-- Opening Marker --

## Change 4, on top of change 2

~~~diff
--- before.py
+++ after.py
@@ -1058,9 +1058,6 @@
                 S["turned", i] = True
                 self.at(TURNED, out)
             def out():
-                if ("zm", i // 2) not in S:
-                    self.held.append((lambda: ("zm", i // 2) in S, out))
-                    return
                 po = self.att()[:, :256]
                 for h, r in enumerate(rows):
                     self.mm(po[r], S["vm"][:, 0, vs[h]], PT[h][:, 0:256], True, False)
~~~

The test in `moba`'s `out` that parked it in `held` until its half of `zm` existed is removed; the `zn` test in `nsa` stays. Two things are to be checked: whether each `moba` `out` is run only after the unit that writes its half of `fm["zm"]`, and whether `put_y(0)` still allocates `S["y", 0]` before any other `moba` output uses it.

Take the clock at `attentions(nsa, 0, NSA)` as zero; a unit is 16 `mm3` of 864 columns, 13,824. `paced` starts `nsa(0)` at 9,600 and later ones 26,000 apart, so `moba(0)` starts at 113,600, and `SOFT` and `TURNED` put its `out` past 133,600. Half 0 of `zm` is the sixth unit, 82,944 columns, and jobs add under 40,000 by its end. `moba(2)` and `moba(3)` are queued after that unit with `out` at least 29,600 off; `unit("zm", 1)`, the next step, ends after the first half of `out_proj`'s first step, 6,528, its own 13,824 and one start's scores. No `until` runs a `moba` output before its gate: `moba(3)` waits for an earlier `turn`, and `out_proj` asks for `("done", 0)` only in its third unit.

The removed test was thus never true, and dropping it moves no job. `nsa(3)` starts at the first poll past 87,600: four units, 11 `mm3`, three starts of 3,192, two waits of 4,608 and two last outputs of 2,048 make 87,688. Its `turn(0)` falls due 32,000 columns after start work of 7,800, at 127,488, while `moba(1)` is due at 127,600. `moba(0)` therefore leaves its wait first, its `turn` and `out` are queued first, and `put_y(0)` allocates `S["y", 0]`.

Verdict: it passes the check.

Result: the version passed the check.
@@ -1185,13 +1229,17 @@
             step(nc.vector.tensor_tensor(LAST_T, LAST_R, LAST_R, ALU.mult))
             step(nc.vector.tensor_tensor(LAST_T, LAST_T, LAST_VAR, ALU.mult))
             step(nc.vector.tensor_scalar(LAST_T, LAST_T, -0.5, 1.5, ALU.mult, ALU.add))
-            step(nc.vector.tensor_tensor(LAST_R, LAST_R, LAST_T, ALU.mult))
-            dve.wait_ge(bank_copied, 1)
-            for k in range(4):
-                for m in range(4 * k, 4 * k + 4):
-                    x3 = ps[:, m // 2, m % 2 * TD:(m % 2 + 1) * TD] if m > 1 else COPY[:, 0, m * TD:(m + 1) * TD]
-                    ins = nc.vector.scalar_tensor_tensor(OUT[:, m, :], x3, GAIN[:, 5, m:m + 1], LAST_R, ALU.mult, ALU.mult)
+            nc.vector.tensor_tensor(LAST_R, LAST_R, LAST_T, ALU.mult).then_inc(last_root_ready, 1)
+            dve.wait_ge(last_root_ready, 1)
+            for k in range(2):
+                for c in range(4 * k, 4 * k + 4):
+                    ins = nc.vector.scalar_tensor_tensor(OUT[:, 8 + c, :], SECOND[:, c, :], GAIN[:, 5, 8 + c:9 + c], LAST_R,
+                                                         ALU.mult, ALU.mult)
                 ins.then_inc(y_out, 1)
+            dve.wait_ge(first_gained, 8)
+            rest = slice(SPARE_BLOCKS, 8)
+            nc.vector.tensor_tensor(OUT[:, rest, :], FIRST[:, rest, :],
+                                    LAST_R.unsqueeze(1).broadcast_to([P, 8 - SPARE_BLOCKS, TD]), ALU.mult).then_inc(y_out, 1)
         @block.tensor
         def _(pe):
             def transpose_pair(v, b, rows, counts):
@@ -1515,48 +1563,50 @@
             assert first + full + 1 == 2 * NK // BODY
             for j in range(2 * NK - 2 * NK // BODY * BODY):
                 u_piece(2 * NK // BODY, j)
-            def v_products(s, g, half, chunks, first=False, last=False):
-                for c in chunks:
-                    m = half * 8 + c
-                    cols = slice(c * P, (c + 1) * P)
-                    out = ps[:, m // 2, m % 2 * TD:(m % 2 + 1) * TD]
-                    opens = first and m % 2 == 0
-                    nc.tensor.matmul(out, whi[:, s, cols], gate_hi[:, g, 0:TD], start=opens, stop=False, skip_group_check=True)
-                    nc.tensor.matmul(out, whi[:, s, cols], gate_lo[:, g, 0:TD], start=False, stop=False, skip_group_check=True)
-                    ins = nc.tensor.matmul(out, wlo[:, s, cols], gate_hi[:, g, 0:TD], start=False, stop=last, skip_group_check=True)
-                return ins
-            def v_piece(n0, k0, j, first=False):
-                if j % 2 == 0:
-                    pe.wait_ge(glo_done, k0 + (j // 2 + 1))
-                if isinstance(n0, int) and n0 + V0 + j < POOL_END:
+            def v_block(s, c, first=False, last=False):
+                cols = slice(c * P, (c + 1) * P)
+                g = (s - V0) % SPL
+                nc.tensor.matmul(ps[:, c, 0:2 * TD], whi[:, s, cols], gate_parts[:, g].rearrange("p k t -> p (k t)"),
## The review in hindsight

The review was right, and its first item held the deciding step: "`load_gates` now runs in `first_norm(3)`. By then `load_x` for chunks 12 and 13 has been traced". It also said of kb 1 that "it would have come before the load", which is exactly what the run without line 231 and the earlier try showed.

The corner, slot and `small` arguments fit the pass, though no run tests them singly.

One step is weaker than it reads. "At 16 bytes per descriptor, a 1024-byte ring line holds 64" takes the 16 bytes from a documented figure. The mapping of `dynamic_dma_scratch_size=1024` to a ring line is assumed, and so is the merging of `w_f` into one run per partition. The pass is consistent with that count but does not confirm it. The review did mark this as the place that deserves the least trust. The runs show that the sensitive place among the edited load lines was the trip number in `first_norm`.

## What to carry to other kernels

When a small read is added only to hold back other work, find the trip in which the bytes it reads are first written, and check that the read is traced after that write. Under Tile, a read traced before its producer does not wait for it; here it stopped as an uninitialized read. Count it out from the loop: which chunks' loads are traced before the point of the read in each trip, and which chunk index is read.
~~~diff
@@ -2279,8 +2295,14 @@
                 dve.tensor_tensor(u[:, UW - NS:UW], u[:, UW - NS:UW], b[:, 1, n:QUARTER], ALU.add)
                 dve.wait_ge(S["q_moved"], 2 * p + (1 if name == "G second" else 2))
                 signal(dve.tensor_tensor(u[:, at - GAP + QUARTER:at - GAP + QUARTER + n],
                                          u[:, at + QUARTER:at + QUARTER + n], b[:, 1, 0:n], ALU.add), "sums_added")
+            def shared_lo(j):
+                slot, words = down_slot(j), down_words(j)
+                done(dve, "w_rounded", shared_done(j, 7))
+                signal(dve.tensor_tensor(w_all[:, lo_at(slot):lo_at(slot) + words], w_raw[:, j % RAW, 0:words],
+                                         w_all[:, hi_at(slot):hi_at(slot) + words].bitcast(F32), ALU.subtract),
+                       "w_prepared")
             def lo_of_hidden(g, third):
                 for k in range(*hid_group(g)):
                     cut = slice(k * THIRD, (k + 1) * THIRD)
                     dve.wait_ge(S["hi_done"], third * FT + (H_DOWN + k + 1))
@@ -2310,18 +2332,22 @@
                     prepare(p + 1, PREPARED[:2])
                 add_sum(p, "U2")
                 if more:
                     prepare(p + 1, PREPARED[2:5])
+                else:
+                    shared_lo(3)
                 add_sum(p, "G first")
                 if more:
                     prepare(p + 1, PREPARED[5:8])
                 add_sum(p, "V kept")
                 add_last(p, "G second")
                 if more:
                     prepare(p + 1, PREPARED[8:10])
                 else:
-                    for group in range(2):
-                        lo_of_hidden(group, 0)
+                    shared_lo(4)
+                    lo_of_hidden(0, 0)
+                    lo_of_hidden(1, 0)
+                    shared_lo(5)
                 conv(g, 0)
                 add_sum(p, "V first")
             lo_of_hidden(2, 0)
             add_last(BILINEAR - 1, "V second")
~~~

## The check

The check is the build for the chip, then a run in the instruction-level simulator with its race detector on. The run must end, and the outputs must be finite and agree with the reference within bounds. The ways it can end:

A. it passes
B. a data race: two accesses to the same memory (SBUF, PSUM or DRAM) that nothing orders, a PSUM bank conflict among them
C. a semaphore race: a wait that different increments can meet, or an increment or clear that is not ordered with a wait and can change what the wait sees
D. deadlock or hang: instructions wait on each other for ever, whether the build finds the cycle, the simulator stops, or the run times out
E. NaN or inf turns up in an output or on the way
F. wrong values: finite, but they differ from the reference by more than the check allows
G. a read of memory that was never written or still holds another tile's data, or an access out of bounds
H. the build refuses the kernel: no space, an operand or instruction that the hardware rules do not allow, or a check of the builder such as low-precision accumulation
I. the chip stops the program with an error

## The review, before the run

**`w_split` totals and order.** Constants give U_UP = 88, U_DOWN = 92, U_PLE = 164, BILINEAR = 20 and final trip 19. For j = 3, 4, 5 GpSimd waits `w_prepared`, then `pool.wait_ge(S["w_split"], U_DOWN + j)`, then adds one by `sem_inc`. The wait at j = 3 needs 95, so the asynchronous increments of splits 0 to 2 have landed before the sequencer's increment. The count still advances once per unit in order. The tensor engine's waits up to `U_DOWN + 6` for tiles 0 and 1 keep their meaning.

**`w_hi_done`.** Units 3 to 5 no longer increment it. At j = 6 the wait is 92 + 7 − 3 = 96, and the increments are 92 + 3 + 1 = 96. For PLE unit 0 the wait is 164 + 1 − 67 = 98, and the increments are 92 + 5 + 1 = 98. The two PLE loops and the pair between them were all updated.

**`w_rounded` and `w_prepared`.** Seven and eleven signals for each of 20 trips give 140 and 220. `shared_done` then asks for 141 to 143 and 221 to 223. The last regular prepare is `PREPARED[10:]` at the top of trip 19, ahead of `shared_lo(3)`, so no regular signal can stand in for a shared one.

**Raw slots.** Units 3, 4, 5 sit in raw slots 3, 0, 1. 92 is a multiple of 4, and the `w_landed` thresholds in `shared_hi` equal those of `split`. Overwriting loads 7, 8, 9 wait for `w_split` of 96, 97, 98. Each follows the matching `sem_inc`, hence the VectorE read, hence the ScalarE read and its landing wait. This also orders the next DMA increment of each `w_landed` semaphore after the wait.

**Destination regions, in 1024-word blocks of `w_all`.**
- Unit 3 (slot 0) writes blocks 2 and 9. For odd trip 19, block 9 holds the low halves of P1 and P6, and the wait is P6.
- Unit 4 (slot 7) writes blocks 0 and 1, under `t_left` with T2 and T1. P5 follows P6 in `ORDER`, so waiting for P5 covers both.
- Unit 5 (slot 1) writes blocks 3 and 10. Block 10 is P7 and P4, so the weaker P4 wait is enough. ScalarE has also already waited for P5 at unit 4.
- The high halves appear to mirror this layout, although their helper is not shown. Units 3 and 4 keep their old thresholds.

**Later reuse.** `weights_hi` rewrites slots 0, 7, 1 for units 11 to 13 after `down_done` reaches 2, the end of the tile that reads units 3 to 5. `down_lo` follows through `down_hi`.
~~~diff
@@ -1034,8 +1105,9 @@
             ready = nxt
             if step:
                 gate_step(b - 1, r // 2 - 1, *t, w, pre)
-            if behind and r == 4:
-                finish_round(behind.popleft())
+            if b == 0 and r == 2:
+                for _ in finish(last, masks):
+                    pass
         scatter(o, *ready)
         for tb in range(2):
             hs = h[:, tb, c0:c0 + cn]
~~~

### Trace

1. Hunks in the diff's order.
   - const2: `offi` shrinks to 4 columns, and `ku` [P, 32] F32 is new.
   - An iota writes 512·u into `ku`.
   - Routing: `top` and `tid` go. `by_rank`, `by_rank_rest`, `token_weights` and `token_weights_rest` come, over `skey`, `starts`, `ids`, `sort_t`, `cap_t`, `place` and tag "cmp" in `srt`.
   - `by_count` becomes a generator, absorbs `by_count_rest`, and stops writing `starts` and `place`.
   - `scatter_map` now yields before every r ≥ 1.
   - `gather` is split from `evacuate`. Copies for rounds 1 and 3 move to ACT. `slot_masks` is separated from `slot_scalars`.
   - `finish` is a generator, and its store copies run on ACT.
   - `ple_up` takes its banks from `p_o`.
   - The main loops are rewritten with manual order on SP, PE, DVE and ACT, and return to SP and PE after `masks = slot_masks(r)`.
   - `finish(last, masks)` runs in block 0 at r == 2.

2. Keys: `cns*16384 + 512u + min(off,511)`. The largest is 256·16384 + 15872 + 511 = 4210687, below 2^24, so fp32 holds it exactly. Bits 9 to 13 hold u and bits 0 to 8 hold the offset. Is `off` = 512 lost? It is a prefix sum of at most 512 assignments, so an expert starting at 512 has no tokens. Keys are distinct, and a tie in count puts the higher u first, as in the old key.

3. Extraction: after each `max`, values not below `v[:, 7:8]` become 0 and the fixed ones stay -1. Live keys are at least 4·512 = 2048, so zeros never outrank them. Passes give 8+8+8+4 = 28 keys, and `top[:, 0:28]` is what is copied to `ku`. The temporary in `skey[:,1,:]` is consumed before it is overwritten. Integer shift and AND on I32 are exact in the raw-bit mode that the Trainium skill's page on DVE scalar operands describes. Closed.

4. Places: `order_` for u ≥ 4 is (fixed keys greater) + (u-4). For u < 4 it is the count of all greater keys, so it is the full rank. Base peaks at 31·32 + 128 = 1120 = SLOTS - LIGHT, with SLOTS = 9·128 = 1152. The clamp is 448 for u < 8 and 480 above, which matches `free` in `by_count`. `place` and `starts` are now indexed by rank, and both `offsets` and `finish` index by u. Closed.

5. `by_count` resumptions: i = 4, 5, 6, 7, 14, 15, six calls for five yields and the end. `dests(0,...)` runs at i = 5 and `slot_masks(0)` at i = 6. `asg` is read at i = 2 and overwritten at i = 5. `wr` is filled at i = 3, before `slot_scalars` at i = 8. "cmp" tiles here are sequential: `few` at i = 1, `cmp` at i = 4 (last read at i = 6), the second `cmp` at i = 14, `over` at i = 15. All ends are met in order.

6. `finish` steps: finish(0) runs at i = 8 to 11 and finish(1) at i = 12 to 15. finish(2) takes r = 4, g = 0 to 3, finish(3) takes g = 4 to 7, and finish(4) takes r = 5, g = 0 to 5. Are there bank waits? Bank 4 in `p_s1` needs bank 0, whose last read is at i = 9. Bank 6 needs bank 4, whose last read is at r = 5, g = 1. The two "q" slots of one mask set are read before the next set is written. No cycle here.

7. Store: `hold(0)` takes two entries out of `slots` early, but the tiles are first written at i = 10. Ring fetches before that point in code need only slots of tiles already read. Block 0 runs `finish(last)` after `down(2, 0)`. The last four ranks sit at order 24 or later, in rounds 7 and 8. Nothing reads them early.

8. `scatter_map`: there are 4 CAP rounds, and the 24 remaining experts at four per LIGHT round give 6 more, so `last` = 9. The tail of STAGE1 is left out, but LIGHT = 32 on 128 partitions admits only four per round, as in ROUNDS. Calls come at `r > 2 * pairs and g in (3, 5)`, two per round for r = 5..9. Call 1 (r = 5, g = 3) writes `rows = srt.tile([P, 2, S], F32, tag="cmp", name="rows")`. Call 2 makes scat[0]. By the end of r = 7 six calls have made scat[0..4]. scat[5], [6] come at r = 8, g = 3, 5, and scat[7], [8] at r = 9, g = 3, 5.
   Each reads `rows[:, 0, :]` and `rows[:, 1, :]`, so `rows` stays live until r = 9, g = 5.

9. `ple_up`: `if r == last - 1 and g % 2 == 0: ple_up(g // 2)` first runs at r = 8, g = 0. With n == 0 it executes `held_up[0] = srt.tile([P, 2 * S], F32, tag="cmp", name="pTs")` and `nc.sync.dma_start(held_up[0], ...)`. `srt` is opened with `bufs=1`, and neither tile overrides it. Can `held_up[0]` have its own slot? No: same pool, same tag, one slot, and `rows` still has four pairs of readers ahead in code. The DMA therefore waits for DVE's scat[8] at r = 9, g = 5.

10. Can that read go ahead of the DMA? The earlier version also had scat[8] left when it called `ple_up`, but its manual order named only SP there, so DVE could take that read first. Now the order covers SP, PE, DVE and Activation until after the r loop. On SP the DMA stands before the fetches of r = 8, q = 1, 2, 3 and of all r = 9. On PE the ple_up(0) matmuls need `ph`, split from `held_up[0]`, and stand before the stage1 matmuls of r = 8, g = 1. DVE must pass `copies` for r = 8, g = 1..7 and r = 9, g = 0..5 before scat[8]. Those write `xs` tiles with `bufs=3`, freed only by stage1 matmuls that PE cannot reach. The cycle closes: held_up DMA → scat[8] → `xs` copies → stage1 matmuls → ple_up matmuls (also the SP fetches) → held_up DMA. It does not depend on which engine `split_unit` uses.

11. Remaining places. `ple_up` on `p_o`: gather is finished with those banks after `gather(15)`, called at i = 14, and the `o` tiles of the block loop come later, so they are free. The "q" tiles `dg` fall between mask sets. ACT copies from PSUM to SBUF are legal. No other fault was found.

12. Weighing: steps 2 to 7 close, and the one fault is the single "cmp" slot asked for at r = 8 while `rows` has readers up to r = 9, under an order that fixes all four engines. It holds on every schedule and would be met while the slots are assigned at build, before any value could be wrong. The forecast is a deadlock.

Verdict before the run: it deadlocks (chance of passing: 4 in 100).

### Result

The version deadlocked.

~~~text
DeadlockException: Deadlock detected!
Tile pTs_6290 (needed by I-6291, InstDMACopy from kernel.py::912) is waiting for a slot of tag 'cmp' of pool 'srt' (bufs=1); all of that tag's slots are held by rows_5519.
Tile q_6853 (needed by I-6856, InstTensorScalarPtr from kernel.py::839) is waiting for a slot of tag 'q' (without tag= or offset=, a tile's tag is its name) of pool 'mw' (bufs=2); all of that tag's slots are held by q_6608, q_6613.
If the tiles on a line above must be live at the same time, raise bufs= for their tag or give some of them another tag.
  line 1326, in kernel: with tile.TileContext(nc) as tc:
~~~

-- Closing Marker --

• Activity: Output, unchanged, the lines from the line with "Tile q_6853 (needed" through the final line of the material.

• Problem solution:
Tile q_6853 (needed by I-6856, InstTensorScalarPtr from kernel.py::839) is waiting for a slot of tag 'q' (without tag= or offset=, a tile's tag is its name) of pool 'mw' (bufs=2); all of that tag's slots are held by q_6608, q_6613.
If the tiles on a line above must be live at the same time, raise bufs= for their tag or give some of them another tag.
  line 1326, in kernel: with tile.TileContext(nc) as tc:
~~~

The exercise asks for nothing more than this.